PROBLEM: Every line of the records that holds the word "strongest" should be copied.

=== Section Start ===

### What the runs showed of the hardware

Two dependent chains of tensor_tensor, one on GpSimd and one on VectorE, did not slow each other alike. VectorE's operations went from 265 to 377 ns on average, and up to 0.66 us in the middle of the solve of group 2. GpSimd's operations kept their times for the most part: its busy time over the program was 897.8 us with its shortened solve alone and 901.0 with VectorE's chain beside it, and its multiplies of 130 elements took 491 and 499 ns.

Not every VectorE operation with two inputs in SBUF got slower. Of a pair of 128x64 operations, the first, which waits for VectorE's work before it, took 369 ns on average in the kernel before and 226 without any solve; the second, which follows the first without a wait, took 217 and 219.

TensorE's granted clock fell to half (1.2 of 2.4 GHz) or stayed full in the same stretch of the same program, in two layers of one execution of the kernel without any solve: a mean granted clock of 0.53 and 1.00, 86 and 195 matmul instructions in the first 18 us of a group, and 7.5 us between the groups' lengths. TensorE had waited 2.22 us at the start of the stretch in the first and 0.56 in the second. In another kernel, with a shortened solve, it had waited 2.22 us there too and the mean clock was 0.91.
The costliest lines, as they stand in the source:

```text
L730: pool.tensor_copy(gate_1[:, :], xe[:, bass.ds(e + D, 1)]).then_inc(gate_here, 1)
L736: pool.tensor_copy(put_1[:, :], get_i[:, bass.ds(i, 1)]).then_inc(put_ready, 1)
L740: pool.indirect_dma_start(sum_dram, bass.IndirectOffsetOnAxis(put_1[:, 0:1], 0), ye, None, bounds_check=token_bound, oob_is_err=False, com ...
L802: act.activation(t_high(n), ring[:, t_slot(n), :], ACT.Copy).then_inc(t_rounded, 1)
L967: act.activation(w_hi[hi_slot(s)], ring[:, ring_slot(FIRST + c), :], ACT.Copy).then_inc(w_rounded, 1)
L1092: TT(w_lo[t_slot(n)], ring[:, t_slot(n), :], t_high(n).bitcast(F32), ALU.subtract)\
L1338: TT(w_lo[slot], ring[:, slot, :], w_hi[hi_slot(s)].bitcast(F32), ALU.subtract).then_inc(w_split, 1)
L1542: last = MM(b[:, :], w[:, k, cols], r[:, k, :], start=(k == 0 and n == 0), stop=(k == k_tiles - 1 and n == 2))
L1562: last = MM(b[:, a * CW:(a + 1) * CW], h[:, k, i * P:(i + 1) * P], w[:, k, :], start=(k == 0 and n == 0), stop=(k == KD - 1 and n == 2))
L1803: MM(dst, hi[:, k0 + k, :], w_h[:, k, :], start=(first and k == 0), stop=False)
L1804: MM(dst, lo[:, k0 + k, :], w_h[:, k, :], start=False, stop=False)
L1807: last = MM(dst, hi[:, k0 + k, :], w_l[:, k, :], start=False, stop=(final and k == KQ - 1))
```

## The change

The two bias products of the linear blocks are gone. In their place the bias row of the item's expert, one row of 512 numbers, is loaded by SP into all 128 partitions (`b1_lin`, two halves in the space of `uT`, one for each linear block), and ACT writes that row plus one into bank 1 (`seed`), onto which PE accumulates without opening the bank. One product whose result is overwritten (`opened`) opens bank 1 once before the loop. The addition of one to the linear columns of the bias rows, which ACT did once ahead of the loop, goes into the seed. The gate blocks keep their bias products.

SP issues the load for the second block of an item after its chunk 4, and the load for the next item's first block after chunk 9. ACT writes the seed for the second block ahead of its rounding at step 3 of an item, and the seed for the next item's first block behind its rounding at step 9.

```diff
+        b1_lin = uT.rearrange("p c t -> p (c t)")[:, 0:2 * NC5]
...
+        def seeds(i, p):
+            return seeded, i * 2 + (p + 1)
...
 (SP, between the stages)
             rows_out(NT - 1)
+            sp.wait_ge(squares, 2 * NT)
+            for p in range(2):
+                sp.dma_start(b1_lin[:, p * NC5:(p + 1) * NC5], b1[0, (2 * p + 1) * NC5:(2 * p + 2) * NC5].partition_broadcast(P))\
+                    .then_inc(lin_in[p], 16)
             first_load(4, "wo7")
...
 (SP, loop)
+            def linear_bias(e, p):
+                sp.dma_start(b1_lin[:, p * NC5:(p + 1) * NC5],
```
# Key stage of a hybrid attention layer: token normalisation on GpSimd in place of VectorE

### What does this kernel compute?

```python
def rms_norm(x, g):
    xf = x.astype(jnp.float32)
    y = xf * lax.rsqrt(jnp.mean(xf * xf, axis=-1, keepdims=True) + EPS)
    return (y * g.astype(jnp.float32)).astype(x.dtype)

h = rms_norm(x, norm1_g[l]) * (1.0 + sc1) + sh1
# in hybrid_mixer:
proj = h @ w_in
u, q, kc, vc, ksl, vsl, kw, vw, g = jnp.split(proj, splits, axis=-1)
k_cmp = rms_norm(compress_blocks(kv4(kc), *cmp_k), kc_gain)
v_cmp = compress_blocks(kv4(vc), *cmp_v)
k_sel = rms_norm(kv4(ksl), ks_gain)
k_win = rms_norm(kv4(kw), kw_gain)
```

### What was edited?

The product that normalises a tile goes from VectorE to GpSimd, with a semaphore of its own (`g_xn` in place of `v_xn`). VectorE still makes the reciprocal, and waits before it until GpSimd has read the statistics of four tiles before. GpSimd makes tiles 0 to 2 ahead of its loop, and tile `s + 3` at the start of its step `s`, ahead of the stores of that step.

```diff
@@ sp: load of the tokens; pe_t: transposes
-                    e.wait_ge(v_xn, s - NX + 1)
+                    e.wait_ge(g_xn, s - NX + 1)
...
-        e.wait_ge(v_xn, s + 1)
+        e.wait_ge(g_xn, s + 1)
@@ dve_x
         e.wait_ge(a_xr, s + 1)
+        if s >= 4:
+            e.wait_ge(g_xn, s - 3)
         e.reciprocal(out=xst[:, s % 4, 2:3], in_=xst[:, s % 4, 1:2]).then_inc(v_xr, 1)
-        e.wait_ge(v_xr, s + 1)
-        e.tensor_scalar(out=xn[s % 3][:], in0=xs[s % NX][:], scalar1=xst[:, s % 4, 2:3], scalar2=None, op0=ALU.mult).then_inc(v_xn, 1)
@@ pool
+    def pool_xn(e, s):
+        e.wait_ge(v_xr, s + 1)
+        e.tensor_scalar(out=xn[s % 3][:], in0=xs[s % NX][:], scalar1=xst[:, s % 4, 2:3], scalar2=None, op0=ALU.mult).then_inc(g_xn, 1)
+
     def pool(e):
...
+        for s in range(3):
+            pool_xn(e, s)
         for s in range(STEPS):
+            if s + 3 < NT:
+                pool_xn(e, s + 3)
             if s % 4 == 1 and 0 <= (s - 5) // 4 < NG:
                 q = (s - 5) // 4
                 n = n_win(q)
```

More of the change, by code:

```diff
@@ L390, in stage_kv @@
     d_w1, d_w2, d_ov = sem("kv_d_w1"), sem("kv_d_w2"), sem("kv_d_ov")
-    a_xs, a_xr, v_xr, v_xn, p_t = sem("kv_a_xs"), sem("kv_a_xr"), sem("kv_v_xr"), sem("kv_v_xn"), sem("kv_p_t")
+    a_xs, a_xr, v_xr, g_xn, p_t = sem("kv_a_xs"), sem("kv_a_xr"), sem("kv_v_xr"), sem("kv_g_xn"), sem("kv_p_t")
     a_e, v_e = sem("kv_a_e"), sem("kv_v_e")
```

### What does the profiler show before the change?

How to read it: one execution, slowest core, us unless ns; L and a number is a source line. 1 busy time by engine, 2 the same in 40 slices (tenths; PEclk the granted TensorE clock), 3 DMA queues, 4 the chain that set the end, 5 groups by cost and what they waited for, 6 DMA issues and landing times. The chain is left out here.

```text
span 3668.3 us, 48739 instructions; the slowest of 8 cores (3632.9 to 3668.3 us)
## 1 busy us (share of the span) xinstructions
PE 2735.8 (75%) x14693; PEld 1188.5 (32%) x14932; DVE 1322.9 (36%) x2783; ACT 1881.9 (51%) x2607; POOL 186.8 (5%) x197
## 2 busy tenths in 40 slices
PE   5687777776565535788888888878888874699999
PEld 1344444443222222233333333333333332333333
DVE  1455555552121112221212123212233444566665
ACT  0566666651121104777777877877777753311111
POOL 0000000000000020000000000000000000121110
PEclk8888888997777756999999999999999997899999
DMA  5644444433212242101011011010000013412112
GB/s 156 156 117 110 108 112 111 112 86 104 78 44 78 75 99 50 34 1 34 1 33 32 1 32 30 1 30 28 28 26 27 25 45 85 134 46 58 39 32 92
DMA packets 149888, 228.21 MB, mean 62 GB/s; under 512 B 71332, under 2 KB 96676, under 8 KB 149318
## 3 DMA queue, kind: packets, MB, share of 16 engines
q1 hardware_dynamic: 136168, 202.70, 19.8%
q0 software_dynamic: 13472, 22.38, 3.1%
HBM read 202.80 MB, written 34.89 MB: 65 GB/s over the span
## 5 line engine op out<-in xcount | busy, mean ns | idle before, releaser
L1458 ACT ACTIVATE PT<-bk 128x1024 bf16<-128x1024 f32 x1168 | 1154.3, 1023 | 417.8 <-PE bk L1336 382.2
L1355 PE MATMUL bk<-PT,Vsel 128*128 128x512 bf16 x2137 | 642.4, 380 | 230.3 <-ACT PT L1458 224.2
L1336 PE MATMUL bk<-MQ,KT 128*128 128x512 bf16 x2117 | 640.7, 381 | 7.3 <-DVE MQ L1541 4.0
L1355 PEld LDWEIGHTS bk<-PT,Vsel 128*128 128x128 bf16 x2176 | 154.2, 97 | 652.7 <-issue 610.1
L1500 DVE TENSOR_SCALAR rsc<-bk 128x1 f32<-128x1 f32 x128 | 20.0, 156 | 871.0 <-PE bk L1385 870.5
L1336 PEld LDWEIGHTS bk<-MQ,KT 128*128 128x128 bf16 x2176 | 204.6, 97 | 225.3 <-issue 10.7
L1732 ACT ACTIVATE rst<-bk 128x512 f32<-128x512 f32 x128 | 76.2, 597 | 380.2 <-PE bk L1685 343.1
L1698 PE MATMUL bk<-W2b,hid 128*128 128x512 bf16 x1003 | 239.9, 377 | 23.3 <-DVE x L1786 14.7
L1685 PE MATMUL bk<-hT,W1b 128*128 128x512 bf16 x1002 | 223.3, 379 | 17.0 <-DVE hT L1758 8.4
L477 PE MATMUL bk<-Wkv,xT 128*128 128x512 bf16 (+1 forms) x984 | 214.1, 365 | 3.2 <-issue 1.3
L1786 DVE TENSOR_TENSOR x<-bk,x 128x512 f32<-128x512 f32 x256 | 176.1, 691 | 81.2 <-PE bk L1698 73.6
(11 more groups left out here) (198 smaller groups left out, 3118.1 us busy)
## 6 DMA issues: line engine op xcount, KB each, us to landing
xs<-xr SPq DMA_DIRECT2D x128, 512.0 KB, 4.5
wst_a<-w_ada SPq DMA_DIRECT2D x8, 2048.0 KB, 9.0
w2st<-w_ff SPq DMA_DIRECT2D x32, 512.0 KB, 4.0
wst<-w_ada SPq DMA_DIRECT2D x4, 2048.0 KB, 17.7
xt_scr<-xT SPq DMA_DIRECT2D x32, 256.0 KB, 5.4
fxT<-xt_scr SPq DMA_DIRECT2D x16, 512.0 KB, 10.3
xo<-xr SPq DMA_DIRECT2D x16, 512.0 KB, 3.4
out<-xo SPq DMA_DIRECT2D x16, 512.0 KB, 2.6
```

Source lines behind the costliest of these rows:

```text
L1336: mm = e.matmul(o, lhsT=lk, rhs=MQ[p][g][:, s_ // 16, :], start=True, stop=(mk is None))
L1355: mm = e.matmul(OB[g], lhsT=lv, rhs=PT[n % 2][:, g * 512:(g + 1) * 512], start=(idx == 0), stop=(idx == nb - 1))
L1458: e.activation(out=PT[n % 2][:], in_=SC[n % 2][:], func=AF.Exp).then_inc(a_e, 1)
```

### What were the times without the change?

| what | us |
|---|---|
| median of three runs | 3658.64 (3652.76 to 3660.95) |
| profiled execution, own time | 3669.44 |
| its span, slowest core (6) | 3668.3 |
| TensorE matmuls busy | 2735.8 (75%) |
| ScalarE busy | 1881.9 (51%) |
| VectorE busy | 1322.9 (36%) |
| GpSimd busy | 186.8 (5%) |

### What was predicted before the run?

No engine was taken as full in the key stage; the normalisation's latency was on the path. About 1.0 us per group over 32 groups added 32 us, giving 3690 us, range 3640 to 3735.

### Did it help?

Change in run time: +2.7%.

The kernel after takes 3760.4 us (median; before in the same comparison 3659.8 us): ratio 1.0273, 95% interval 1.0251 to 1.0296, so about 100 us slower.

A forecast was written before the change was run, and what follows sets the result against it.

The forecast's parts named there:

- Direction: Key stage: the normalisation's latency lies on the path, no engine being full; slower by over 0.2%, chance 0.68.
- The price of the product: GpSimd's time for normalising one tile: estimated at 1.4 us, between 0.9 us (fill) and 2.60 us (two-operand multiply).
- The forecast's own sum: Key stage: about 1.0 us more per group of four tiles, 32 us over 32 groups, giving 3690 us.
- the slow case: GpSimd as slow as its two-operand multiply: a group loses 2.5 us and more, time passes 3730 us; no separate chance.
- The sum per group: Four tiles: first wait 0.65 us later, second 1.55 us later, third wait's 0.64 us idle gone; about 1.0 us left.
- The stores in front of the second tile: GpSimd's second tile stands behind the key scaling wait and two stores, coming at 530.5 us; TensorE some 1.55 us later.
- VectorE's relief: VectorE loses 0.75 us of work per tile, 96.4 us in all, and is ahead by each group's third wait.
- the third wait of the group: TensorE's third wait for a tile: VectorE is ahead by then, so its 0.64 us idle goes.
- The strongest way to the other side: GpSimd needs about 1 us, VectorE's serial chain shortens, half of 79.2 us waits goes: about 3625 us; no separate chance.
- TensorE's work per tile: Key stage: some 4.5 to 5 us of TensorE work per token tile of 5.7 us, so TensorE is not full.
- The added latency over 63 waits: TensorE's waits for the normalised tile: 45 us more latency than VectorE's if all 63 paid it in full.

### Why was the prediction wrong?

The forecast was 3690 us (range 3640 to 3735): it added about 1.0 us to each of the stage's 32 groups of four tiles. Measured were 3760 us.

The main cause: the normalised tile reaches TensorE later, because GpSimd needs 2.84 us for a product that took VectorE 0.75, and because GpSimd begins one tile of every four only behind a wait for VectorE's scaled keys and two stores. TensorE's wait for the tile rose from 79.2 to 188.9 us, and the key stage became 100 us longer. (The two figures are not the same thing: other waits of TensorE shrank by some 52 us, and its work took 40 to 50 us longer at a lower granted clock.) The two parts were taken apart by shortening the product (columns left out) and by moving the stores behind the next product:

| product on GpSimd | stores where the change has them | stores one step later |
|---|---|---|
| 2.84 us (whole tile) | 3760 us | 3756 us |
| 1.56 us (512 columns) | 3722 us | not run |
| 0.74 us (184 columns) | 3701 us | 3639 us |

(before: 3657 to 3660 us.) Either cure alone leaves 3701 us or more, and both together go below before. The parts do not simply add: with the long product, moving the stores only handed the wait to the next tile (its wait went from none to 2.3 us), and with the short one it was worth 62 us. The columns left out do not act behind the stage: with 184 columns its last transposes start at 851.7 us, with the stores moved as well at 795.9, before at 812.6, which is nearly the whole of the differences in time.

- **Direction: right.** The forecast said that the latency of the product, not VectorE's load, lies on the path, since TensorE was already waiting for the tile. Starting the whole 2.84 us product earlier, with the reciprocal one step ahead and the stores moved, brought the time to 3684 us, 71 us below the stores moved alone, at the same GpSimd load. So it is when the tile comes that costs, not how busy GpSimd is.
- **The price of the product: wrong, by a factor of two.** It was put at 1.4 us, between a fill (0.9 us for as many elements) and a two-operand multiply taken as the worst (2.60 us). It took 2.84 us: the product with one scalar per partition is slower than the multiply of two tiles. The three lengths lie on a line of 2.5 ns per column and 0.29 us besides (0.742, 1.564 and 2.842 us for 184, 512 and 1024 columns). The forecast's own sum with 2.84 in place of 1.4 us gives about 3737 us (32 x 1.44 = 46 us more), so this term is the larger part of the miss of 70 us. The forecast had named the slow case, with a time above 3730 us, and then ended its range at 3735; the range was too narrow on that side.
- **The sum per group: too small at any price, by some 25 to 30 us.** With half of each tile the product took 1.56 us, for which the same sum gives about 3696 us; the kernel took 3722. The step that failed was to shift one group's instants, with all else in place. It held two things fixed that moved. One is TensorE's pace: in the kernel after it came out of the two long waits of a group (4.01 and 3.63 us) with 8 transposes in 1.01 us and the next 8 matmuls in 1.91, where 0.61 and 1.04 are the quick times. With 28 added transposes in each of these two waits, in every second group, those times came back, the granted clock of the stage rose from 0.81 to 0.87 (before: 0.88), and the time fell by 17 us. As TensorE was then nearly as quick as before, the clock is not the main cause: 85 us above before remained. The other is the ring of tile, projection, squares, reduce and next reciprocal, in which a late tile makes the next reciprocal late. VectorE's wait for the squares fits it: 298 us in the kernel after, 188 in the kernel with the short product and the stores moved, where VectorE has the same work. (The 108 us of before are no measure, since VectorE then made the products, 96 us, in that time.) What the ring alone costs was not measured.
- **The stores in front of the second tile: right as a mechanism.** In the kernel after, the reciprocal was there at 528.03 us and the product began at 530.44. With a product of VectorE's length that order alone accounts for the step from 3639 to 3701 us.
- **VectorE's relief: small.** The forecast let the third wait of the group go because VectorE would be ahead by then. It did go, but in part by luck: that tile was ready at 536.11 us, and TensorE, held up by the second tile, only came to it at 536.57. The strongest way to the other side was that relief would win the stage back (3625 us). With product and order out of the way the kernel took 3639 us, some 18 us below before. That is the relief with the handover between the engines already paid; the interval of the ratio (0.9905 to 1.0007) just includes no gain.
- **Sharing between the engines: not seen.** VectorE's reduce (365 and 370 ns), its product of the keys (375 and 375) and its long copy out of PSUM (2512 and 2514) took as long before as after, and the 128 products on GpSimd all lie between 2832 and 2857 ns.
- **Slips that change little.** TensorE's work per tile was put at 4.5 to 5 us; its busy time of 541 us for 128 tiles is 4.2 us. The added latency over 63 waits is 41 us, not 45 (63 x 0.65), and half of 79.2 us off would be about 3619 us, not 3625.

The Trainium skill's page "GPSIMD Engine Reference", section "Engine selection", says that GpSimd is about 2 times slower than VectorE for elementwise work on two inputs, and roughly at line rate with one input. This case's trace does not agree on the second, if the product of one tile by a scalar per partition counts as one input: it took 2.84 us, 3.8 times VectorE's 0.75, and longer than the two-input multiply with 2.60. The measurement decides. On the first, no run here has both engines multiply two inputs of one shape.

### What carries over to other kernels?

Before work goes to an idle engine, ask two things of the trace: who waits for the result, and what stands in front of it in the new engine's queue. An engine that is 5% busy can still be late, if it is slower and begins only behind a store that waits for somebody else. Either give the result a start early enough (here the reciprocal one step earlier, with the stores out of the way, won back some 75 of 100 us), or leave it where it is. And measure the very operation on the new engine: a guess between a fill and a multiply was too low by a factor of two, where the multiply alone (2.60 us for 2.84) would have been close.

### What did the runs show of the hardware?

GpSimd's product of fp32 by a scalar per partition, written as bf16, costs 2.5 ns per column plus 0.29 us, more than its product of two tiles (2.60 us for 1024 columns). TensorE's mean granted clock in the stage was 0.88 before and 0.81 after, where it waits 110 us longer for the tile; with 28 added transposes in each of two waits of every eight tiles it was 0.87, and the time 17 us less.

=== Section End ===

SOLUTION TO THE PROBLEM:
- The strongest way to the other side: GpSimd needs about 1 us, VectorE's serial chain shortens, half of 79.2 us waits goes: about 3625 us; no separate chance.
- **VectorE's relief: small.** The forecast let the third wait of the group go because VectorE would be ahead by then. It did go, but in part by luck: that tile was ready at 536.11 us, and TensorE, held up by the second tile, only came to it at 536.57. The strongest way to the other side was that relief would win the stage back (3625 us). With product and order out of the way the kernel took 3639 us, some 18 us below before. That is the relief with the handover between the engines already paid; the interval of the ratio (0.9905 to 1.0007) just includes no gain.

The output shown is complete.